- _What this task involves_:
Find and return every line of the data that contains the word "False".

[Collected data]
[Start of section]

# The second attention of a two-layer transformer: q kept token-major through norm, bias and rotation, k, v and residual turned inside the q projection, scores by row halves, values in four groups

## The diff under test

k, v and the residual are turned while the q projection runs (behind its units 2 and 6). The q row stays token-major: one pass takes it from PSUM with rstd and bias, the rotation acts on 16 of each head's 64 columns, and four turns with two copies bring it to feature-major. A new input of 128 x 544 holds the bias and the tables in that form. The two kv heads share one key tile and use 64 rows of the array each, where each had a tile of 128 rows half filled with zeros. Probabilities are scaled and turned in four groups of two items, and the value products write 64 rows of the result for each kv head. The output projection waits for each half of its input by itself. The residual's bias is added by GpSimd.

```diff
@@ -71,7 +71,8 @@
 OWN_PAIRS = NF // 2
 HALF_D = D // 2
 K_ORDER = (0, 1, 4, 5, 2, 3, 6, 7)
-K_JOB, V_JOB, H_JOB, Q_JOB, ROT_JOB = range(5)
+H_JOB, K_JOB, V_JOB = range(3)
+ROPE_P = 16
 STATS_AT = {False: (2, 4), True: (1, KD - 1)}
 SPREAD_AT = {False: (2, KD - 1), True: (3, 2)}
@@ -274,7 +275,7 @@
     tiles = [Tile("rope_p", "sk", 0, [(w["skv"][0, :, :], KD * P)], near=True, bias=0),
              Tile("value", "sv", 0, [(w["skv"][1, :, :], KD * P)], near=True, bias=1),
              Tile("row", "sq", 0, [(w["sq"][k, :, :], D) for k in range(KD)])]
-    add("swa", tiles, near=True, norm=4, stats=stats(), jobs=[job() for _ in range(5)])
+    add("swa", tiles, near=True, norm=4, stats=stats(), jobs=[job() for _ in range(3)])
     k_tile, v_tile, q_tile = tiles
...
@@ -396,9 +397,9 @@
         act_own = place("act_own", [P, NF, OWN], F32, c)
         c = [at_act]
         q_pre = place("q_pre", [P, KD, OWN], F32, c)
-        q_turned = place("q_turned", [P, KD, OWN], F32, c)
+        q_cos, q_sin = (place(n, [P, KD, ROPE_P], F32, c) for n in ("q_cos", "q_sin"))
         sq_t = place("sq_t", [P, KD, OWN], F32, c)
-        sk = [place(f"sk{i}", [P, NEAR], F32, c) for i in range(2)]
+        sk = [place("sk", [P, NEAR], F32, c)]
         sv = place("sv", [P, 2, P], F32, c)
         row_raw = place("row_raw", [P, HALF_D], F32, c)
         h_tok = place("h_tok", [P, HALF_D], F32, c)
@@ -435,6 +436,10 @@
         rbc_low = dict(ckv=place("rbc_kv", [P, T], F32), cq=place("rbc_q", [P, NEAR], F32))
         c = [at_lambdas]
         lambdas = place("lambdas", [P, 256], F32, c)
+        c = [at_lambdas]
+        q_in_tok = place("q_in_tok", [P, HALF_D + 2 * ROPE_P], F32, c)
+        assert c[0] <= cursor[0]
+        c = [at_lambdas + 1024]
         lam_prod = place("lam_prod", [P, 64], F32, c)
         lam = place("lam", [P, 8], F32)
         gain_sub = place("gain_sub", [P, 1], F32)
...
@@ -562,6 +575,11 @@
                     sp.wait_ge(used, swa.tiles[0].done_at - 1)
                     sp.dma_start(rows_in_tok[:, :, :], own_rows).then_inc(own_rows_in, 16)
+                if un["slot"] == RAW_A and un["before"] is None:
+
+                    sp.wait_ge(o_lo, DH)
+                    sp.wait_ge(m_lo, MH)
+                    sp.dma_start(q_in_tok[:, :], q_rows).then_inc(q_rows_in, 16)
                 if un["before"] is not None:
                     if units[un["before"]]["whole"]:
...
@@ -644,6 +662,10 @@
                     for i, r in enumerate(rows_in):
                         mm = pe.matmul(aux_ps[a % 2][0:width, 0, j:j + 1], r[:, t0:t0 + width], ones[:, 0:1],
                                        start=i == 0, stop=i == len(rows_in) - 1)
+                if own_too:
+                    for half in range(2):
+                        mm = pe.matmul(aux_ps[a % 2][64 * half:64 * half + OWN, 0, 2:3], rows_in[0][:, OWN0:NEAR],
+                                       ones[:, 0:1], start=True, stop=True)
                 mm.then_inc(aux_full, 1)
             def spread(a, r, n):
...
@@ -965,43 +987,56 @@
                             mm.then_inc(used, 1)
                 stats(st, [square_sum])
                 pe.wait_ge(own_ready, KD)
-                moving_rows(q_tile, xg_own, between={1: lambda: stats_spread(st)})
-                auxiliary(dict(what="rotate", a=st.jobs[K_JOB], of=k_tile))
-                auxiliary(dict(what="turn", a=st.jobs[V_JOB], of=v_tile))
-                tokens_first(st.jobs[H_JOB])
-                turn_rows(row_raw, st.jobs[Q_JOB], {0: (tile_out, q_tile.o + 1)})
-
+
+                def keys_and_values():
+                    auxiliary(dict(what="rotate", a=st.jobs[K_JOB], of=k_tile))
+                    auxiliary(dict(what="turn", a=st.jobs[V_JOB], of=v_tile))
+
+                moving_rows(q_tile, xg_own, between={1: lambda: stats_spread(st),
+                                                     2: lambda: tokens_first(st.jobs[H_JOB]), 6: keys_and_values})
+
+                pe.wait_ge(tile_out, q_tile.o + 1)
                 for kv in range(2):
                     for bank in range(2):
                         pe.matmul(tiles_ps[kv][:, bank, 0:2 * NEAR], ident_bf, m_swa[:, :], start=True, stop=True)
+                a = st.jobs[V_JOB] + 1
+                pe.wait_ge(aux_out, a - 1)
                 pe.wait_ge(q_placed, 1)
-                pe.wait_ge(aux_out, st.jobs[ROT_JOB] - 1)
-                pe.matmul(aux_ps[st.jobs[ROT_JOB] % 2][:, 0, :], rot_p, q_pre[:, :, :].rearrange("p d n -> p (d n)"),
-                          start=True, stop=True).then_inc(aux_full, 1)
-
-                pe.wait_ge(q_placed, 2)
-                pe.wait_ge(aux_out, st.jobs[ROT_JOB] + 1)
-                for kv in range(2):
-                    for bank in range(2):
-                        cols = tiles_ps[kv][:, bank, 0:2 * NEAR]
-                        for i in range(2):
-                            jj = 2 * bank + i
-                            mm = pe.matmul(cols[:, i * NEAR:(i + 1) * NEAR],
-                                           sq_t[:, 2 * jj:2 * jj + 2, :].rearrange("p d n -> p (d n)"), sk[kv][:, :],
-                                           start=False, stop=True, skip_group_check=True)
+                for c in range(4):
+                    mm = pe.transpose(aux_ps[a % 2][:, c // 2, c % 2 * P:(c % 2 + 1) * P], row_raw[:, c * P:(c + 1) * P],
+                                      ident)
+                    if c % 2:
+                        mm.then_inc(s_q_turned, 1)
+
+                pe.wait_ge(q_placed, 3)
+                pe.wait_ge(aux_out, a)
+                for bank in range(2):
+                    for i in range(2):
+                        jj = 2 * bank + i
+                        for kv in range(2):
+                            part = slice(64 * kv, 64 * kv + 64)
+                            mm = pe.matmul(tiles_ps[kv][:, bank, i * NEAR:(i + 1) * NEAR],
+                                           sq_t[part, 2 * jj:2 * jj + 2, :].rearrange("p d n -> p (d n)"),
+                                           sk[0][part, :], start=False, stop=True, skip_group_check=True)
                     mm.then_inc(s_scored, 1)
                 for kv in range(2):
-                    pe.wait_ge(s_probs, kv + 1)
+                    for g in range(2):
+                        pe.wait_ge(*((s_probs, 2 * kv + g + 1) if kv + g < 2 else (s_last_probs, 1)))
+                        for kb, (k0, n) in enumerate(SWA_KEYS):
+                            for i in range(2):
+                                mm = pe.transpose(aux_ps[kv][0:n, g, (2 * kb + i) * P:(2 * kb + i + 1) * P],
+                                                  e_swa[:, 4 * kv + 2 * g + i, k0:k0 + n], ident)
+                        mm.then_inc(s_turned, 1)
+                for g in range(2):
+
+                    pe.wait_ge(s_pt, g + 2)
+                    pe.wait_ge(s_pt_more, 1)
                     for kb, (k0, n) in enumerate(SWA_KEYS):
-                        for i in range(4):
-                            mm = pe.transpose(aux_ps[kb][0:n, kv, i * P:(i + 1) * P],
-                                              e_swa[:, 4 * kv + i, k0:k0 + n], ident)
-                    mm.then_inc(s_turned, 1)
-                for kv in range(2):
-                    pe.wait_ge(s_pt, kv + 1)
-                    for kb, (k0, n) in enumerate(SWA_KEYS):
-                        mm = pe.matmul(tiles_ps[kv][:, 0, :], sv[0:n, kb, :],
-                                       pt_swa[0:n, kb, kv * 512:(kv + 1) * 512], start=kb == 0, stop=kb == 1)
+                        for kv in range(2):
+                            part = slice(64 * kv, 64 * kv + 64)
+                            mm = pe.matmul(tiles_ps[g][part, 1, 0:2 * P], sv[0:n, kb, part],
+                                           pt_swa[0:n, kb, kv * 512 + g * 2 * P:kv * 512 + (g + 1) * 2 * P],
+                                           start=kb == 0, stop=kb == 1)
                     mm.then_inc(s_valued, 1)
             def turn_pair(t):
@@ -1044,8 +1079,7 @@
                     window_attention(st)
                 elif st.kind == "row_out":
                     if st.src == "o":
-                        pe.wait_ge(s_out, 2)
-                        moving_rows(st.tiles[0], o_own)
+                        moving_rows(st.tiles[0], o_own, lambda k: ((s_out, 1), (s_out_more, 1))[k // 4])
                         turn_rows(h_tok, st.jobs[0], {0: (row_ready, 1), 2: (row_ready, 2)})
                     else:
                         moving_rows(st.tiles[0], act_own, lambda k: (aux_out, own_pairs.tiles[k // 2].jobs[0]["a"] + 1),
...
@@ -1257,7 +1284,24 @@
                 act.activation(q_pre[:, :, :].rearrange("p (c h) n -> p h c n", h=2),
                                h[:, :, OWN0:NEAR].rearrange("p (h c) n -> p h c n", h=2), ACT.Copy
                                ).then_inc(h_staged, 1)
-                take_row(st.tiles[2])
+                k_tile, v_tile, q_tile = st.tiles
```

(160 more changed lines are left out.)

[End of section]

- _Solution for this problem_:
 STATS_AT = {False: (2, 4), True: (1, KD - 1)}
 SPREAD_AT = {False: (2, KD - 1), True: (3, 2)}
-                                           start=False, stop=True, skip_group_check=True)
+                                           sk[0][part, :], start=False, stop=True, skip_group_check=True)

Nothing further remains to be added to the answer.